**Work required**: Return every line of the listing below, unchanged, from its first line to the line holding "act.activation(o[:, bass.ds(it *", that line included.

<<<<

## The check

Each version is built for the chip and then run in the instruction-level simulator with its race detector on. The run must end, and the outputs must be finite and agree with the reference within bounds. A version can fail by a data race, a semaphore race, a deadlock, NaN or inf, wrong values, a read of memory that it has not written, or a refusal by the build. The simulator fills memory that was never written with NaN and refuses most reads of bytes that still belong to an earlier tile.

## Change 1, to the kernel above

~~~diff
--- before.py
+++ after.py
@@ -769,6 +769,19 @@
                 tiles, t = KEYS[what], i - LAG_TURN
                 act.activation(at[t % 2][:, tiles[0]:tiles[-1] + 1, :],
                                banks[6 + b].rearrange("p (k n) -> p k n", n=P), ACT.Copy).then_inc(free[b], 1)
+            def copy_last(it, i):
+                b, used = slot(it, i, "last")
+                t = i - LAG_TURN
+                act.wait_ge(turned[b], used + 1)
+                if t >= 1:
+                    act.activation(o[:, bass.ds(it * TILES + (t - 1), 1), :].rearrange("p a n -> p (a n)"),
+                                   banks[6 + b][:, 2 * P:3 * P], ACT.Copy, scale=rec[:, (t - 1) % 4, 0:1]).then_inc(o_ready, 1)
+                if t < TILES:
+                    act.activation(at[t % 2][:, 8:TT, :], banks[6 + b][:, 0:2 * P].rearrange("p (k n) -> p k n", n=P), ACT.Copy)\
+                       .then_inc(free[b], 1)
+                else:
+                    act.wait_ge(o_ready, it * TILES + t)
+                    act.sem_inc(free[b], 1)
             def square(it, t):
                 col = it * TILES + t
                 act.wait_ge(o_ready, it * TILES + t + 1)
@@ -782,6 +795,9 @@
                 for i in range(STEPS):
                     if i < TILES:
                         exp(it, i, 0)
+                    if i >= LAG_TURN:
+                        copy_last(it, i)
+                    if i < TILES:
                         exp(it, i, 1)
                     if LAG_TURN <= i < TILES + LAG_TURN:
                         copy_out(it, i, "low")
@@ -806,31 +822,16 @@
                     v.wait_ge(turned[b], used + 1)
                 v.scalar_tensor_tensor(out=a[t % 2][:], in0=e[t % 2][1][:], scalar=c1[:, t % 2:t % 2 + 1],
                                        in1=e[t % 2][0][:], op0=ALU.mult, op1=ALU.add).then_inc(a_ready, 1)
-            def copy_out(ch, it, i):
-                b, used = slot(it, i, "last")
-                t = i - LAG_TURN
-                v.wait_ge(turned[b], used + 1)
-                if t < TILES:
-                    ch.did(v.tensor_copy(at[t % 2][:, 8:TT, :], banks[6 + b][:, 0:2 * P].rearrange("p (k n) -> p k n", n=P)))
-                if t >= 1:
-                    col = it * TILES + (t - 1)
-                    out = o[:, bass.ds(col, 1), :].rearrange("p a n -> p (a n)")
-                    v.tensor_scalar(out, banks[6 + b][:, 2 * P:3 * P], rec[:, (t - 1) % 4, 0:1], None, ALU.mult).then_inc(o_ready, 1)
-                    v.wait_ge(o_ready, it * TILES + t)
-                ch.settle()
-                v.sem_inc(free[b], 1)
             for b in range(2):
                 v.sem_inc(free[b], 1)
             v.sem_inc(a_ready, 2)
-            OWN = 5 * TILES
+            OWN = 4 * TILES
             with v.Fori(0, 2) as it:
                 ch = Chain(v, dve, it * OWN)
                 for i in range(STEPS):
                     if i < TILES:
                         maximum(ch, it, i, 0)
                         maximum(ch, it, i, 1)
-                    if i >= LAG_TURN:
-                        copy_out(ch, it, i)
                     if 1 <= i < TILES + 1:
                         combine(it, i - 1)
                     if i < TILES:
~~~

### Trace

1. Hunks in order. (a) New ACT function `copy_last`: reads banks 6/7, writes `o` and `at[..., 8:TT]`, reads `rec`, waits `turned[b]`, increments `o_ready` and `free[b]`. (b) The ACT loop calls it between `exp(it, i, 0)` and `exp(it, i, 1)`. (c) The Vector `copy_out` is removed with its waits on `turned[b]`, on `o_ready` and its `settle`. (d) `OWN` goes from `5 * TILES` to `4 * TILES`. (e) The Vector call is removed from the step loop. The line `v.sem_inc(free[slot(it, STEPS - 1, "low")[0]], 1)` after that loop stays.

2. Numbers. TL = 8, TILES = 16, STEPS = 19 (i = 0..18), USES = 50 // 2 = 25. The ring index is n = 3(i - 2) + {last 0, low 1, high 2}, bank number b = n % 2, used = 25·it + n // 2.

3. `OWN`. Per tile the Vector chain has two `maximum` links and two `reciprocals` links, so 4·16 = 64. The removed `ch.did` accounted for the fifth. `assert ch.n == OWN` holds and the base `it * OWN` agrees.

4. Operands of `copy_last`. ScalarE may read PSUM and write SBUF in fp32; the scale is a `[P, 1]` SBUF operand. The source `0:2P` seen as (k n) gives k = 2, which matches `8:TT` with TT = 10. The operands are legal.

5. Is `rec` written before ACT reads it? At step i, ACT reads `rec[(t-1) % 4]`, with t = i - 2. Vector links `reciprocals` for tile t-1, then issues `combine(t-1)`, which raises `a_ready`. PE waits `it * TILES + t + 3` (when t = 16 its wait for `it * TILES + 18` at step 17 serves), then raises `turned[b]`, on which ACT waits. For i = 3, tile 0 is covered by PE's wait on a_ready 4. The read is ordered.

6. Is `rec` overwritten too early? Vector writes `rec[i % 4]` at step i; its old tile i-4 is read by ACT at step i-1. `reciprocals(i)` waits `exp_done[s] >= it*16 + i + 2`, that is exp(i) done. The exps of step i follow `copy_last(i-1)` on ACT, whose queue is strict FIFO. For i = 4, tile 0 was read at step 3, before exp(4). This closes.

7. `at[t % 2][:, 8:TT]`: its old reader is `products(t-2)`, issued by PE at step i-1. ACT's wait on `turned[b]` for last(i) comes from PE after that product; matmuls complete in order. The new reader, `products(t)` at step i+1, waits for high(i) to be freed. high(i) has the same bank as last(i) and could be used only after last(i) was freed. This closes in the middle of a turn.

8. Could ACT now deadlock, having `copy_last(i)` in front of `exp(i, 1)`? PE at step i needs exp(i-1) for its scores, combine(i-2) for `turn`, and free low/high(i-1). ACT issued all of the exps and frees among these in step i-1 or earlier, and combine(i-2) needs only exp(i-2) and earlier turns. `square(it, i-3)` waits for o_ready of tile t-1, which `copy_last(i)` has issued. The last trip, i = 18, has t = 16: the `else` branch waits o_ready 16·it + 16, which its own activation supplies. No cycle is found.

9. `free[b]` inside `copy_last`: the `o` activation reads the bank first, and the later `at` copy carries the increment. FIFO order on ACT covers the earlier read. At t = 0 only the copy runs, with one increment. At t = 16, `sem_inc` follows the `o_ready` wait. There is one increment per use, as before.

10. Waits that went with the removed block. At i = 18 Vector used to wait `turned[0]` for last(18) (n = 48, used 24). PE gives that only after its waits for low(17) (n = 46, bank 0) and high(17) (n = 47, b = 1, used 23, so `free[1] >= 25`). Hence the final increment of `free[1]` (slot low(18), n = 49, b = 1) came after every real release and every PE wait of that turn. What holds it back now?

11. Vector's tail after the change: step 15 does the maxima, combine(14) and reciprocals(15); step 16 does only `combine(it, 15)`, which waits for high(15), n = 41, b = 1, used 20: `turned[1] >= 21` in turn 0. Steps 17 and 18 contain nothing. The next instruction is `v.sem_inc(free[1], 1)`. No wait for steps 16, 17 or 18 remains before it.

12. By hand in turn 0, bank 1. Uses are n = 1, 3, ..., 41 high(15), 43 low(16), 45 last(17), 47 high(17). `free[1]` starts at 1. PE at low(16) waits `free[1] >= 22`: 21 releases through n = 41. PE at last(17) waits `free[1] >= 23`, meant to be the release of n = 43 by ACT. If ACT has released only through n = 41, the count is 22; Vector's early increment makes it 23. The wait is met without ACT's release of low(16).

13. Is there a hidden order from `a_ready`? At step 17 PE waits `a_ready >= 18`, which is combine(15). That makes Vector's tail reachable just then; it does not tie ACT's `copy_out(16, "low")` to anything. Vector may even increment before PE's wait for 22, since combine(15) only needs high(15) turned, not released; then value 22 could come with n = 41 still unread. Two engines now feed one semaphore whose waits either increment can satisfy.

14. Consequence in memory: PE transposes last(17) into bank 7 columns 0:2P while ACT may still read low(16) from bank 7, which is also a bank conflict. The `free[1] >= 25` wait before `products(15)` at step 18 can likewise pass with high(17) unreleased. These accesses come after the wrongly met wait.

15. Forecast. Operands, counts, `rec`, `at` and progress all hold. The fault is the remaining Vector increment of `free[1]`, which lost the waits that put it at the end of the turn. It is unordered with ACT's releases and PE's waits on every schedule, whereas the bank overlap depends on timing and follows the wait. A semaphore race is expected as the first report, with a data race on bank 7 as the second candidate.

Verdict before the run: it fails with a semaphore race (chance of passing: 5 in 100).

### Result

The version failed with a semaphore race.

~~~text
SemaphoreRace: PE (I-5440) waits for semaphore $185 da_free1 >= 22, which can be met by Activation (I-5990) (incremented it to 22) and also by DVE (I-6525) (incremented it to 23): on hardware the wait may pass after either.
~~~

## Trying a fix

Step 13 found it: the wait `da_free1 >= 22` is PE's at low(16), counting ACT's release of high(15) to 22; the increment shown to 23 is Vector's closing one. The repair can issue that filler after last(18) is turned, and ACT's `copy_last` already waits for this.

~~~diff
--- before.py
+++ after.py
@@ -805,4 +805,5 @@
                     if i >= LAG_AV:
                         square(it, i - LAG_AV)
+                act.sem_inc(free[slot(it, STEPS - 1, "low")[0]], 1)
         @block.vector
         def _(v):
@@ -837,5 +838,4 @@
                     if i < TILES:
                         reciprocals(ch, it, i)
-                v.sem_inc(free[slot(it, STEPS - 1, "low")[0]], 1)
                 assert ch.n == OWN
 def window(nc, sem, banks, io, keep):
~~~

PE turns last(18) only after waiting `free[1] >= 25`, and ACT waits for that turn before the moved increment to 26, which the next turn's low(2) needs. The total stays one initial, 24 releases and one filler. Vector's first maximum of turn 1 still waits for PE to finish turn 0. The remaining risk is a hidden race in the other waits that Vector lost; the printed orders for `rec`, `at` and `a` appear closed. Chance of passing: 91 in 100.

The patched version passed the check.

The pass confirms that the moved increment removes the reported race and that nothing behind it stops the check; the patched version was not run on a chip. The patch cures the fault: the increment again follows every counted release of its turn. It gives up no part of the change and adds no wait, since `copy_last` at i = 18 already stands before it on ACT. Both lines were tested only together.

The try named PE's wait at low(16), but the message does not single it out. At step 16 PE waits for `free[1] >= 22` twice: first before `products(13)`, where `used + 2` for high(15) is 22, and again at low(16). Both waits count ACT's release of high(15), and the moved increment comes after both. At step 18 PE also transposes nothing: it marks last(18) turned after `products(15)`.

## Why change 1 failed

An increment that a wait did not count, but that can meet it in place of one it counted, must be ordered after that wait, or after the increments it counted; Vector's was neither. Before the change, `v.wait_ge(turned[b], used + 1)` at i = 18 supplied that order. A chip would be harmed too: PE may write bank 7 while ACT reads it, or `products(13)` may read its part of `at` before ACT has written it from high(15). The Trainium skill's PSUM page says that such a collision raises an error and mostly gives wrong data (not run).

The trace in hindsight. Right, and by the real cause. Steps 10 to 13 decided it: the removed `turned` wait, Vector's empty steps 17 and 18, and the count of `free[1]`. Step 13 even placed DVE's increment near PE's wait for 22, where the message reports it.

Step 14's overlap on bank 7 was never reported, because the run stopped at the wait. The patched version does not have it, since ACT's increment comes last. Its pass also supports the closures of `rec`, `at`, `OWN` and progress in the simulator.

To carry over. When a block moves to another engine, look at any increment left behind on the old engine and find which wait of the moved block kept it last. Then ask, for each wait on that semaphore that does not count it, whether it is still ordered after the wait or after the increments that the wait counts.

>>>>

**Answer box**:
## The check

Each version is built for the chip and then run in the instruction-level simulator with its race detector on. The run must end, and the outputs must be finite and agree with the reference within bounds. A version can fail by a data race, a semaphore race, a deadlock, NaN or inf, wrong values, a read of memory that it has not written, or a refusal by the build. The simulator fills memory that was never written with NaN and refuses most reads of bytes that still belong to an earlier tile.

## Change 1, to the kernel above

~~~diff
--- before.py
+++ after.py
@@ -769,6 +769,19 @@
                 tiles, t = KEYS[what], i - LAG_TURN
                 act.activation(at[t % 2][:, tiles[0]:tiles[-1] + 1, :],
                                banks[6 + b].rearrange("p (k n) -> p k n", n=P), ACT.Copy).then_inc(free[b], 1)
+            def copy_last(it, i):
+                b, used = slot(it, i, "last")
+                t = i - LAG_TURN
+                act.wait_ge(turned[b], used + 1)
+                if t >= 1:
+                    act.activation(o[:, bass.ds(it * TILES + (t - 1), 1), :].rearrange("p a n -> p (a n)"),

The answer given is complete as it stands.